▶ **Exercise goal**: Copy each line from the records below in which the word "operands" is found.

(Saved entries)
┄┄┄┄┄┄

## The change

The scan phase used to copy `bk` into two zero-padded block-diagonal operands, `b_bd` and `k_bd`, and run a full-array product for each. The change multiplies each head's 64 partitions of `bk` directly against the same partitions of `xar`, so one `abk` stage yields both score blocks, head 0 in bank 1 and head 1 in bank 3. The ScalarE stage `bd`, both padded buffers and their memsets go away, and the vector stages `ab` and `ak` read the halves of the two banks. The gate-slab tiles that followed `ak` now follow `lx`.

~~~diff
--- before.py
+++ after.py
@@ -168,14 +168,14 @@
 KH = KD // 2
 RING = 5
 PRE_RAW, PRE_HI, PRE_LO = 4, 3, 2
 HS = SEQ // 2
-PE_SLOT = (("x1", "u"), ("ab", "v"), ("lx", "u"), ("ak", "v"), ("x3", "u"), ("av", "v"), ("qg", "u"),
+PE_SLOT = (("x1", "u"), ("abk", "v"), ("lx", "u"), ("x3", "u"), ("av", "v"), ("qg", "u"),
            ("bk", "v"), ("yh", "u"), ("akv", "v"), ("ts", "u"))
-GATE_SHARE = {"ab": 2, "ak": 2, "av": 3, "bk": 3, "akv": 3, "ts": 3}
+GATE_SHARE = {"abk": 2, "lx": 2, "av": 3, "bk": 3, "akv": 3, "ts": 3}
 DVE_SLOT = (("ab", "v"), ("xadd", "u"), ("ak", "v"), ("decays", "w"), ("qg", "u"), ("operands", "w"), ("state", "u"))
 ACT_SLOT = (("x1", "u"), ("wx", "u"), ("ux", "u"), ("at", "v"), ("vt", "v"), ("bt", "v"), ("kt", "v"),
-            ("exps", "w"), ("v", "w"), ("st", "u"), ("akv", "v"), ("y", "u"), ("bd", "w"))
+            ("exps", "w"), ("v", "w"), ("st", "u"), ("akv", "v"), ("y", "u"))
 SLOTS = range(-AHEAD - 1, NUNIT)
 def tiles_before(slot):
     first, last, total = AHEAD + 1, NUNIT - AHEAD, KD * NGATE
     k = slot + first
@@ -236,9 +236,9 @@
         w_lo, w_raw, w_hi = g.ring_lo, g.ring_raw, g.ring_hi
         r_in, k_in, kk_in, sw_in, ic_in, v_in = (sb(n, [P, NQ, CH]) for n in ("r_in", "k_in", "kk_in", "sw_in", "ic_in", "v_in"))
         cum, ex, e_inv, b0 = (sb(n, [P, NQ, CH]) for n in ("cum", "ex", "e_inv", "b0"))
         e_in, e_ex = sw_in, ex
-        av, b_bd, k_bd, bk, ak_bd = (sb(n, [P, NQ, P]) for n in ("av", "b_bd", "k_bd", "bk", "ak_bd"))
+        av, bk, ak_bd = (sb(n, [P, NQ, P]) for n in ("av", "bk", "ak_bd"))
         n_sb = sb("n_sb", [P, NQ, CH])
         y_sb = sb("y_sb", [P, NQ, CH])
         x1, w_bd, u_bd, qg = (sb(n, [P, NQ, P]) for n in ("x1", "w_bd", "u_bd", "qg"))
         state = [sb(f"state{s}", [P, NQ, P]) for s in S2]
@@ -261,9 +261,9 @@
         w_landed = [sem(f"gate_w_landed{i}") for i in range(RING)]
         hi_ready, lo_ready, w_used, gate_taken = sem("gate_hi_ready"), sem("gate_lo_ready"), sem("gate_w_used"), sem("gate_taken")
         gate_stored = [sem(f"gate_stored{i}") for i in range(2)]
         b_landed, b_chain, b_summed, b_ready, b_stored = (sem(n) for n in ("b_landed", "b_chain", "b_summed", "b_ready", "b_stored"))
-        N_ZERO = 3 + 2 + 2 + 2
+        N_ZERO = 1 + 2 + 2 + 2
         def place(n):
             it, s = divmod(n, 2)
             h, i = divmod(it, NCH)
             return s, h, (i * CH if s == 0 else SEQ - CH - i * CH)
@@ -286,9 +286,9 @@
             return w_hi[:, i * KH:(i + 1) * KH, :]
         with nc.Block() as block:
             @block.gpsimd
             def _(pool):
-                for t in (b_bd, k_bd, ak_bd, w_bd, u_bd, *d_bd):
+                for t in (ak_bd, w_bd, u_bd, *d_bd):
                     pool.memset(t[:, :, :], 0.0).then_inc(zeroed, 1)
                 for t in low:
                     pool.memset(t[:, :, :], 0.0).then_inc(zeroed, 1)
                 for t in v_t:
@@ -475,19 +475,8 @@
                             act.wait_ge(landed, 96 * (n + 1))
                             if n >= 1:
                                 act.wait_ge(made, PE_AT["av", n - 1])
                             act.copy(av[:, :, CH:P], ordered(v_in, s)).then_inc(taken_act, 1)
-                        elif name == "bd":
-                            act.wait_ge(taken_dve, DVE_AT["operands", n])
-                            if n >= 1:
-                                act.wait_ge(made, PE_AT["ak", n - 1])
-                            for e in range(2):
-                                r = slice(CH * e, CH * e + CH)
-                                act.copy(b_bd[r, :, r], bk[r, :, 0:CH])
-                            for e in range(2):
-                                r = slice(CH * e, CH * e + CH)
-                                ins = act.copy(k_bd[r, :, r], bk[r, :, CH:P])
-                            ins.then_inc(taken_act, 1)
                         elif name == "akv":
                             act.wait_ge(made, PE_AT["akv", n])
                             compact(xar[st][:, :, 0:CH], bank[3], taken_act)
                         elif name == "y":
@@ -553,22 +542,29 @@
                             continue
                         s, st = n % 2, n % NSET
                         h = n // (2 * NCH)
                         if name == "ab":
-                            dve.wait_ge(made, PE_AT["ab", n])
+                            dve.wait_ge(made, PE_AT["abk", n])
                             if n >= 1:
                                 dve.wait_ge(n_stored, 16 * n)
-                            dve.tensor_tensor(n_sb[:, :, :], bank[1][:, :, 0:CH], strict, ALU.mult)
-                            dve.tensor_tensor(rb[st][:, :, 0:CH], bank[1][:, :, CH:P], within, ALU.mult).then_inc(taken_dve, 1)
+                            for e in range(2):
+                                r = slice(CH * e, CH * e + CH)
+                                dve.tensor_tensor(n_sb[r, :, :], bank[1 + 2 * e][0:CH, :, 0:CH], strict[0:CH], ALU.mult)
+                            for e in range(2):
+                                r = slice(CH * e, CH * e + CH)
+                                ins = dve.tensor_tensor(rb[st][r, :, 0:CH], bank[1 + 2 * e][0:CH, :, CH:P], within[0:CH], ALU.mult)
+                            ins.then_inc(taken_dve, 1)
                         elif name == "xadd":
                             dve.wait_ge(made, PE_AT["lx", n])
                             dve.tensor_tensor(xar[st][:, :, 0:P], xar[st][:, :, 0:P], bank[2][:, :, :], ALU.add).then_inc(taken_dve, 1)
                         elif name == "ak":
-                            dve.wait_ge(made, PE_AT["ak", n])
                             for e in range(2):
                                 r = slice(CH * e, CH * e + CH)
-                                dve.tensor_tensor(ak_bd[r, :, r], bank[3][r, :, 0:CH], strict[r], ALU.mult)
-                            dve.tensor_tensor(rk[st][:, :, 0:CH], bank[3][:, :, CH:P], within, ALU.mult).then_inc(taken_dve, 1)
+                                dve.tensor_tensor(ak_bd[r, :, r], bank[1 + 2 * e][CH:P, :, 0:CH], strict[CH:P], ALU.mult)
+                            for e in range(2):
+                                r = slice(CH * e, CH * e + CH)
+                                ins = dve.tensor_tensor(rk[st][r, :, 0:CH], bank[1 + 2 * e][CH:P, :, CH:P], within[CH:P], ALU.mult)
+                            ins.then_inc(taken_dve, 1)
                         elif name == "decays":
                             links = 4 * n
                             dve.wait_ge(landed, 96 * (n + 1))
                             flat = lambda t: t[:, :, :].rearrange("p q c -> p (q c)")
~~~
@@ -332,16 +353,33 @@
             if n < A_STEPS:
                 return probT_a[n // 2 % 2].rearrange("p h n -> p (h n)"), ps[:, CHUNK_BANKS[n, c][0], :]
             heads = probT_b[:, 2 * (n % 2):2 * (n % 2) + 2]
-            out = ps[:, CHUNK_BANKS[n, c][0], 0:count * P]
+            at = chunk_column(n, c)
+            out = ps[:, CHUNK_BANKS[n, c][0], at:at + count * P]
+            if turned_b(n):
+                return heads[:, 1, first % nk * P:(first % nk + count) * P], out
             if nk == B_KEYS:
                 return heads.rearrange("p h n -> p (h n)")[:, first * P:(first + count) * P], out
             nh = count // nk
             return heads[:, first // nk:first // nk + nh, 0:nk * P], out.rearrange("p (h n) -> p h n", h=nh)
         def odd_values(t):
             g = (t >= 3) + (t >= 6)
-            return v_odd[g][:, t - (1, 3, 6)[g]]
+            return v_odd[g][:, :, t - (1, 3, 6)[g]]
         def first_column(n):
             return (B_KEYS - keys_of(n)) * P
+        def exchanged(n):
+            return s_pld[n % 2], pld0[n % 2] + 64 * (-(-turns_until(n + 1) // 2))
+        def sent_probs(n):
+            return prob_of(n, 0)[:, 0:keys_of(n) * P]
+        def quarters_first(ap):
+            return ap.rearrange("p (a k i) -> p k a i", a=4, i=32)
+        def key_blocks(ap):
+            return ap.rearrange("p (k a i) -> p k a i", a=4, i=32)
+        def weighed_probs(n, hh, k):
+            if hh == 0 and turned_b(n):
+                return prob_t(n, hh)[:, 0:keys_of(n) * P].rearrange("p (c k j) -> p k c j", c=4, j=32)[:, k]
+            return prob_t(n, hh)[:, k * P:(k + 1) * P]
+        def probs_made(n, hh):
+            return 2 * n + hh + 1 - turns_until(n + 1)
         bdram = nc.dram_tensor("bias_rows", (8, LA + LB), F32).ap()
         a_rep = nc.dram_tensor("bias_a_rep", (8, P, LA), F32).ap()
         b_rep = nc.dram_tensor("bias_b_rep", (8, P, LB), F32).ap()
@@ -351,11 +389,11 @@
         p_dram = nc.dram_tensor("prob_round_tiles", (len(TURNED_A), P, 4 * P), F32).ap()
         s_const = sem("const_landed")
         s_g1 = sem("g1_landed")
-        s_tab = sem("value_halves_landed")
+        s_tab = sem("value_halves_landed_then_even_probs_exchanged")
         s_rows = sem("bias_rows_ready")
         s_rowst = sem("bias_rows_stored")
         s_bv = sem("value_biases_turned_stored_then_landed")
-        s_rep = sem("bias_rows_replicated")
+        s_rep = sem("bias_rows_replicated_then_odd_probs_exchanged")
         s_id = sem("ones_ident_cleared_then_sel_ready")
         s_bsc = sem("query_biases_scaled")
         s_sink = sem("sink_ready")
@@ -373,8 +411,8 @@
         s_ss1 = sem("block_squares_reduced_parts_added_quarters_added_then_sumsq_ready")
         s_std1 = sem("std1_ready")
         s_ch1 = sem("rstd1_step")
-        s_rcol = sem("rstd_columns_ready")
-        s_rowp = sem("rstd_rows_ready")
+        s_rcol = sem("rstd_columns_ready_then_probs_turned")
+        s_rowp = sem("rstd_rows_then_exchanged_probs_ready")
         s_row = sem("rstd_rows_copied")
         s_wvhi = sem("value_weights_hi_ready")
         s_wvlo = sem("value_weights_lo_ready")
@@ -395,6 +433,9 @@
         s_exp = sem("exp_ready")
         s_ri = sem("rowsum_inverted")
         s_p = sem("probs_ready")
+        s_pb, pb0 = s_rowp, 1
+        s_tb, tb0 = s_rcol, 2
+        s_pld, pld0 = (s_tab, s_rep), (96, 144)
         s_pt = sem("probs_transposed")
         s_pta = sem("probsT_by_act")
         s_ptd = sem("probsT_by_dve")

┄┄┄┄┄┄

▶ **The answer**:
The scan phase used to copy `bk` into two zero-padded block-diagonal operands, `b_bd` and `k_bd`, and run a full-array product for each. The change multiplies each head's 64 partitions of `bk` directly against the same partitions of `xar`, so one `abk` stage yields both score blocks, head 0 in bank 1 and head 1 in bank 3. The ScalarE stage `bd`, both padded buffers and their memsets go away, and the vector stages `ab` and `ak` read the halves of the two banks. The gate-slab tiles that followed `ak` now follow `lx`.
 DVE_SLOT = (("ab", "v"), ("xadd", "u"), ("ak", "v"), ("decays", "w"), ("qg", "u"), ("operands", "w"), ("state", "u"))
-                            act.wait_ge(taken_dve, DVE_AT["operands", n])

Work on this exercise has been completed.